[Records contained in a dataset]
- - - -

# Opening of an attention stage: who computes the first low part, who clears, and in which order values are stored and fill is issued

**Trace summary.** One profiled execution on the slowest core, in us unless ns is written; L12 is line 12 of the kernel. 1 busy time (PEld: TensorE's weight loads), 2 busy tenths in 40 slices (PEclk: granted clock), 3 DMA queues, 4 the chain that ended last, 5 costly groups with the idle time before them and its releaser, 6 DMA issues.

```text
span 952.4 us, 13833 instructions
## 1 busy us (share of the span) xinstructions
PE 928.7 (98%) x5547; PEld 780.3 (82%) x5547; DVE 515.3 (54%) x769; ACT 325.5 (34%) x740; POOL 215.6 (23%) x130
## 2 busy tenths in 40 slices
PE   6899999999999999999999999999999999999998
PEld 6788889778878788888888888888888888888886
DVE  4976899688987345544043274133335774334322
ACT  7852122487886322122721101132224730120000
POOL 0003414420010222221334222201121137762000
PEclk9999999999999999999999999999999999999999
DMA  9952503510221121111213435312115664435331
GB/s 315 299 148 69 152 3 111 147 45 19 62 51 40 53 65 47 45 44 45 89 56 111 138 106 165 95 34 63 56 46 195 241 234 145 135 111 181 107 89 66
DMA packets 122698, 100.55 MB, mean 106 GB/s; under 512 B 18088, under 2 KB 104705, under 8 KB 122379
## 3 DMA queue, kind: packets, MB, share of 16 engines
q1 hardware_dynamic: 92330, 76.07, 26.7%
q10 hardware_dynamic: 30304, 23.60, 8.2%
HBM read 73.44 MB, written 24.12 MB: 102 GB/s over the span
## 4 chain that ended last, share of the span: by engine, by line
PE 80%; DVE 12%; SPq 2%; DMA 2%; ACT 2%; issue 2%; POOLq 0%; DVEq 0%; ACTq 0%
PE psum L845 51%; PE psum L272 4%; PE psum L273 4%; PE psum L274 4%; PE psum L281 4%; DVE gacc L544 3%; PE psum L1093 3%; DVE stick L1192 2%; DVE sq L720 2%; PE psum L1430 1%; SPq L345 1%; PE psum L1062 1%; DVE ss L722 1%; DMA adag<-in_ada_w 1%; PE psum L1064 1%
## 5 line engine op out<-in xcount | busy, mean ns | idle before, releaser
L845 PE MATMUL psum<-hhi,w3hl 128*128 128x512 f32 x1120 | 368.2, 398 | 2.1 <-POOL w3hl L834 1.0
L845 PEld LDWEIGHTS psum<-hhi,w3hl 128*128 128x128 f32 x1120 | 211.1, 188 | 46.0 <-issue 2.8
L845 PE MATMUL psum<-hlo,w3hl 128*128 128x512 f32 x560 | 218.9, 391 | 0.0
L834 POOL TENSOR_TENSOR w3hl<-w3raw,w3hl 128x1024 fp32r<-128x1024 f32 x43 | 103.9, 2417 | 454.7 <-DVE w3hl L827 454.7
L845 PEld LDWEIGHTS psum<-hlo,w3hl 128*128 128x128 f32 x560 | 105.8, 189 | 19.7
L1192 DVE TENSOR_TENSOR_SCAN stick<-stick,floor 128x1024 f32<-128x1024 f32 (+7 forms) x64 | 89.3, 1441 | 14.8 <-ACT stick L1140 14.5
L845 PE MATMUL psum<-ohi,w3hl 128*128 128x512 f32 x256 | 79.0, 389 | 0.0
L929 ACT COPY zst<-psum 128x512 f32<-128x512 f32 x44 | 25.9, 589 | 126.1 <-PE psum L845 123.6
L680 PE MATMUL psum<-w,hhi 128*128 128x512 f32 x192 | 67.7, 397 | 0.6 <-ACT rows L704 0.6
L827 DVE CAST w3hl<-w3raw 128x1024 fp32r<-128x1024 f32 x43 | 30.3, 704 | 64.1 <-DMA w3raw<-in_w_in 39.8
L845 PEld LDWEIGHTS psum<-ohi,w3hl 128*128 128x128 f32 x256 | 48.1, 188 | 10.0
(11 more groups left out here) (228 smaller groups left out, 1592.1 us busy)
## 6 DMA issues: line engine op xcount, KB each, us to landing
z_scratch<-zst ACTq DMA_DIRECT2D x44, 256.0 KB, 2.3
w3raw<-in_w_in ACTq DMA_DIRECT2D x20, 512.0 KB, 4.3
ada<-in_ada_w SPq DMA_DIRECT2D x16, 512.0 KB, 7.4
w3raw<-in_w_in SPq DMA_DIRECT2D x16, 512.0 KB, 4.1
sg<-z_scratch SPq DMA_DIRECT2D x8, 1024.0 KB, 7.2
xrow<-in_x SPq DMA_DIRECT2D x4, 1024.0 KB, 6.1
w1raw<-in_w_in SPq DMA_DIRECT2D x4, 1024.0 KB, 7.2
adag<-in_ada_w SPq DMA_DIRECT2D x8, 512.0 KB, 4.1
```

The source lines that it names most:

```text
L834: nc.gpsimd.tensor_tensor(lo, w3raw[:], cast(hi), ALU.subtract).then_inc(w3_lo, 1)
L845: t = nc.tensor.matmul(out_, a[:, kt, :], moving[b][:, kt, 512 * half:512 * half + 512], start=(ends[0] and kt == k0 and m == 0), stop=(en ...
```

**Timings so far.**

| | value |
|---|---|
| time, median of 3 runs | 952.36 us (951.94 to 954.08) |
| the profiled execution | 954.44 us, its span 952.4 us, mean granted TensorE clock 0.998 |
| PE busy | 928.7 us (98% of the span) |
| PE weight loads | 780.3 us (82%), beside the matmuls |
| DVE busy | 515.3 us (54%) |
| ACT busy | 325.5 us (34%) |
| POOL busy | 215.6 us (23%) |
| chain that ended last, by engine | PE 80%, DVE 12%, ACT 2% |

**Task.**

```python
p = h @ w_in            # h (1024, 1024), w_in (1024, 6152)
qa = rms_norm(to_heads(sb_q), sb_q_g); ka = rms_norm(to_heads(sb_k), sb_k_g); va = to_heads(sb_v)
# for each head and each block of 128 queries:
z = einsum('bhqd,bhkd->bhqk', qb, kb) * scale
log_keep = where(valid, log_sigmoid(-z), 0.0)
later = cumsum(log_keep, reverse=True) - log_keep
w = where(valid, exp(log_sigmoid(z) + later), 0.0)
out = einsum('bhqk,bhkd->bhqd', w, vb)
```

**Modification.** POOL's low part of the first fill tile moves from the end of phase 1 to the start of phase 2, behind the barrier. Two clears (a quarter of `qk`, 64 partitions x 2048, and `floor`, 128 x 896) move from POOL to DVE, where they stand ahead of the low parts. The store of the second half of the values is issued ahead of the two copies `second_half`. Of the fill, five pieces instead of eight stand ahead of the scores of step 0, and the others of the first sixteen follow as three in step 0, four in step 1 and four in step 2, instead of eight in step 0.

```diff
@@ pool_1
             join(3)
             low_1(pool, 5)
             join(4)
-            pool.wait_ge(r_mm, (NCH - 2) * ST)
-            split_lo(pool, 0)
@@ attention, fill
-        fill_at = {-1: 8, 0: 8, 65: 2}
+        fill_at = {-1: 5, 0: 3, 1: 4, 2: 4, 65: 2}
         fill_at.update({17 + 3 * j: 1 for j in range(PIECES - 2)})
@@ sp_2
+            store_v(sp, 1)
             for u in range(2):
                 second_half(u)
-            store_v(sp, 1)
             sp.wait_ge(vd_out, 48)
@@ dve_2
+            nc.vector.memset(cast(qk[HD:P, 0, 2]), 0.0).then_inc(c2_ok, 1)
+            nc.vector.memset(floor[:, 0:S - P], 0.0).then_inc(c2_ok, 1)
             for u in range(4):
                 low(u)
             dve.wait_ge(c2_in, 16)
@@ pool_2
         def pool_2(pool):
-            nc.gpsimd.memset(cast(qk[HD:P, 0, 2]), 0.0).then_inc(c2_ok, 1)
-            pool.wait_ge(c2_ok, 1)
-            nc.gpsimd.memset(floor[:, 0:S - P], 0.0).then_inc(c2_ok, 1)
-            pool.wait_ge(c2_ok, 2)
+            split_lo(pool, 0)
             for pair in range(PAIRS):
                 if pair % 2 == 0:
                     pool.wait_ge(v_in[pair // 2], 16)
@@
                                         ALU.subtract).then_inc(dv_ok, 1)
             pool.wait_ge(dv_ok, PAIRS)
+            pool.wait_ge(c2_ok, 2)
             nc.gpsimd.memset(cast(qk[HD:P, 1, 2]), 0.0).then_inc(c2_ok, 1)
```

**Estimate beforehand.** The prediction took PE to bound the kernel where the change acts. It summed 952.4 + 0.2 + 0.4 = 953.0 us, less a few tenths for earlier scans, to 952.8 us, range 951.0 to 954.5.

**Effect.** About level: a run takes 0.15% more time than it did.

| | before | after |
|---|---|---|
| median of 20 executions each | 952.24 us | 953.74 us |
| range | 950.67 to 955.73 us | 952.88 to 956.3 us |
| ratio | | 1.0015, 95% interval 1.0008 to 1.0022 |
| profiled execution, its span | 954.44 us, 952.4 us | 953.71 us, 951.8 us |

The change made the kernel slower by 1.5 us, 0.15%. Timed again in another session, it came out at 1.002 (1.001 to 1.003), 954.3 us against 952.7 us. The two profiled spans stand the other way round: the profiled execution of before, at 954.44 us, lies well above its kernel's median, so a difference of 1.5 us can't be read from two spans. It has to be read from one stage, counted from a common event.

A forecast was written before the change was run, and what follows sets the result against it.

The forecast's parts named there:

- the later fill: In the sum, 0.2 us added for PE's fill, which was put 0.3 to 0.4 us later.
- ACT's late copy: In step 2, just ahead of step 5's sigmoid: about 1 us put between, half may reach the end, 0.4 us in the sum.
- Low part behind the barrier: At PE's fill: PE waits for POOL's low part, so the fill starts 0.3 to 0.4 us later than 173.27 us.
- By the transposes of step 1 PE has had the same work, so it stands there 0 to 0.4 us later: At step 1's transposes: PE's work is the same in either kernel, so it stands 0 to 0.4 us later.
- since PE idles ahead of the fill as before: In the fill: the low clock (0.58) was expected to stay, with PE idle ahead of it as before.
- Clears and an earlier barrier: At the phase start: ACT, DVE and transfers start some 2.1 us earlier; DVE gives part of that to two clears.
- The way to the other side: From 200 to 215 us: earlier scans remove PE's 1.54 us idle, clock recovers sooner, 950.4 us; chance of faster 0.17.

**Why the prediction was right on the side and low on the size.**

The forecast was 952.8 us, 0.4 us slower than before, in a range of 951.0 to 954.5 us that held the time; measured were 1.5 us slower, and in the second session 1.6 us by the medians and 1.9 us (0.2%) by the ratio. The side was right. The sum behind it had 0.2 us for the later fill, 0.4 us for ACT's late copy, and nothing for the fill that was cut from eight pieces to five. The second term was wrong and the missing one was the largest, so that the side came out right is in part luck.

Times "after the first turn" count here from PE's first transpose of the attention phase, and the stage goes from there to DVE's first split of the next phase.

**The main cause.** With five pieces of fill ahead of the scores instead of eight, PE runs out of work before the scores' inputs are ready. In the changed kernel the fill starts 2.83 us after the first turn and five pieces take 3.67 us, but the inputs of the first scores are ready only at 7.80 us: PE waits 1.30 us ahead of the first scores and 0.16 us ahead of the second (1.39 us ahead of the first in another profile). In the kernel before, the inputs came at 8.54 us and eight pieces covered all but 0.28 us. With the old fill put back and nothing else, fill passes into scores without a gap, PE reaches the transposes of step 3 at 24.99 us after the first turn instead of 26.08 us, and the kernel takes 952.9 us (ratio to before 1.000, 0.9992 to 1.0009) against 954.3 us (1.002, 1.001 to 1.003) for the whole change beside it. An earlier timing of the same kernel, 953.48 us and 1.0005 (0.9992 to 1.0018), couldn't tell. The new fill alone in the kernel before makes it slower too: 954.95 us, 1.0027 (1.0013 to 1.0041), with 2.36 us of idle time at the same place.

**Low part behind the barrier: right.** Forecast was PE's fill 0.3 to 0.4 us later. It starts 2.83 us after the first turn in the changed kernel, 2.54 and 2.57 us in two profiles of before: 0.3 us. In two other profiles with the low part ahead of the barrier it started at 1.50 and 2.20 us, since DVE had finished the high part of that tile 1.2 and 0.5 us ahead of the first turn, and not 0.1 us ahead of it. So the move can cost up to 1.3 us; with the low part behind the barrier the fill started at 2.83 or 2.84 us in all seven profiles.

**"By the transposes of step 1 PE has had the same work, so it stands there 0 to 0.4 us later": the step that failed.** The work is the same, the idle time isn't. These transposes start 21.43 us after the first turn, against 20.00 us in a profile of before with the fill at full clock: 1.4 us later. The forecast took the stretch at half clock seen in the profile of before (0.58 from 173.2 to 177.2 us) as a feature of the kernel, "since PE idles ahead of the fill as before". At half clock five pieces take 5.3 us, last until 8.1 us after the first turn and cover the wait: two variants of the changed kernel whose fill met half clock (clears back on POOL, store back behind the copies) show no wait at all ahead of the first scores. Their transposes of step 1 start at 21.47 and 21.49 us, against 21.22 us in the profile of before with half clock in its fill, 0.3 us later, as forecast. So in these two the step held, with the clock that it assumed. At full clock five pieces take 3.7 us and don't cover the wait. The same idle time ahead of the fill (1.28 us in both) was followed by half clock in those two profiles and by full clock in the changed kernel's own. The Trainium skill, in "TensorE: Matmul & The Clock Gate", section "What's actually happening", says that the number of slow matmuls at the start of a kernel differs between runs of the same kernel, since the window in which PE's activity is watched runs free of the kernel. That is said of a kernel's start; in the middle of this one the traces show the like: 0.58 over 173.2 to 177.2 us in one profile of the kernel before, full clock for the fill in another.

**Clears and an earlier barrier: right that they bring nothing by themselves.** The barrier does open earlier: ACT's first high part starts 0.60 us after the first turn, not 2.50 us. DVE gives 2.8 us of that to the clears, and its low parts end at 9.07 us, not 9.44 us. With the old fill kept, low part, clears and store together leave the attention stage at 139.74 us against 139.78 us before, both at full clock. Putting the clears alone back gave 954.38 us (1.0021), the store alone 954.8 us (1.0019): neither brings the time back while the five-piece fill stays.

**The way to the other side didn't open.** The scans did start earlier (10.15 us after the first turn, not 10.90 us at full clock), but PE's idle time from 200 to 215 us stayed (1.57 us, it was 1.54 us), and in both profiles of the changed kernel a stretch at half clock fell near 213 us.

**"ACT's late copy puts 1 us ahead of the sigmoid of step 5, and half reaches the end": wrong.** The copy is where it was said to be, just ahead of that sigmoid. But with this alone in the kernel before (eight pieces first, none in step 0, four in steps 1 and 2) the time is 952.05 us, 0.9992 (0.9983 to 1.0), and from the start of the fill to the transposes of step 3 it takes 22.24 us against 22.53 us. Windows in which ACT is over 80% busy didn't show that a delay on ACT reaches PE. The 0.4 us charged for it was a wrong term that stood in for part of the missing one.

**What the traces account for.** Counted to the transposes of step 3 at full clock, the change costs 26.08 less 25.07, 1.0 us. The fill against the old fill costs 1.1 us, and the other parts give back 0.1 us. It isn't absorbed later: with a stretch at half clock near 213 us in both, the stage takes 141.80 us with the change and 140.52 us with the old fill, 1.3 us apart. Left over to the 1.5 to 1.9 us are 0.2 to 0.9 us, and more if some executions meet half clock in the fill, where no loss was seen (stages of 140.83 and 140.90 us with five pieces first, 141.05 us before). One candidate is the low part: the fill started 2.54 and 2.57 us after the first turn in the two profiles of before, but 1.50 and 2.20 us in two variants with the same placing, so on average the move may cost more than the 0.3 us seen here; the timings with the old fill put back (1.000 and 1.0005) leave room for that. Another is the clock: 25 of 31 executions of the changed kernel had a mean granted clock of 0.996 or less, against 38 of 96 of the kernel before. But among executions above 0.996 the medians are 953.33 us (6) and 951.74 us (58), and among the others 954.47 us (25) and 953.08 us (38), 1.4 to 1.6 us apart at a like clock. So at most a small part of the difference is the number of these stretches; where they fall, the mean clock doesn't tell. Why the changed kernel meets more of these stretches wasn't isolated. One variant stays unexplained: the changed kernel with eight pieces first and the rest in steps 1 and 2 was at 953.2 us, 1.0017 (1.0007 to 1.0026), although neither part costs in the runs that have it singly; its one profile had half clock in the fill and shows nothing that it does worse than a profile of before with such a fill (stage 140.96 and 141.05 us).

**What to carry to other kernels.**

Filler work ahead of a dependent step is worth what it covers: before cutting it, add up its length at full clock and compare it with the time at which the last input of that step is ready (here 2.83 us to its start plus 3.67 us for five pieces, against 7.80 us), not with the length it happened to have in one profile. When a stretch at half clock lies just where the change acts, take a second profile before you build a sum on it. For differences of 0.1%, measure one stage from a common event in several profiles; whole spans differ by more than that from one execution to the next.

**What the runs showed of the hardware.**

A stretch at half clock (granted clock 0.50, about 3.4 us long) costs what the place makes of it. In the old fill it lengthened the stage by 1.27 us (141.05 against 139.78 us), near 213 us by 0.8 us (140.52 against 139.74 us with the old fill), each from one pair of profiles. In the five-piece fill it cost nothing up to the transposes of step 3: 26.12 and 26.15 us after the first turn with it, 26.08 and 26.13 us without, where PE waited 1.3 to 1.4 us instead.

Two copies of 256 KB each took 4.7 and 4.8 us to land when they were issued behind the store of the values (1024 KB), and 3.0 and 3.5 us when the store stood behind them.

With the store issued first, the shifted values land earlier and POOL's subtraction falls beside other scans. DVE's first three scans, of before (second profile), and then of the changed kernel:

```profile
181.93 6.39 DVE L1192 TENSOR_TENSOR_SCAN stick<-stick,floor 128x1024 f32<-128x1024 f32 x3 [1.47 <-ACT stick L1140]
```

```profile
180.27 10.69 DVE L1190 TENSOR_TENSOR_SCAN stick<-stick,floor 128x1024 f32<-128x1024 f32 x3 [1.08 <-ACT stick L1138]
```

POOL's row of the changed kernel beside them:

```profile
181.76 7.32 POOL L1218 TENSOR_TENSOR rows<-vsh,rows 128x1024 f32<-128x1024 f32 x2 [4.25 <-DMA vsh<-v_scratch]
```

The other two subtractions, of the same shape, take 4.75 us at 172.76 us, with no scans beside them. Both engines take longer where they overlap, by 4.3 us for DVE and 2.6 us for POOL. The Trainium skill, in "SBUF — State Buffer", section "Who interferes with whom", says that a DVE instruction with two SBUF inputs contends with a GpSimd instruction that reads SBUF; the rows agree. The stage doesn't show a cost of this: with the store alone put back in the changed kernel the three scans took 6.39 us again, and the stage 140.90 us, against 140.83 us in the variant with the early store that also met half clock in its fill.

- - - -

From the records above, pick out and copy each line holding the word "xcount".

SOLUTION:
## 5 line engine op out<-in xcount | busy, mean ns | idle before, releaser
## 6 DMA issues: line engine op xcount, KB each, us to landing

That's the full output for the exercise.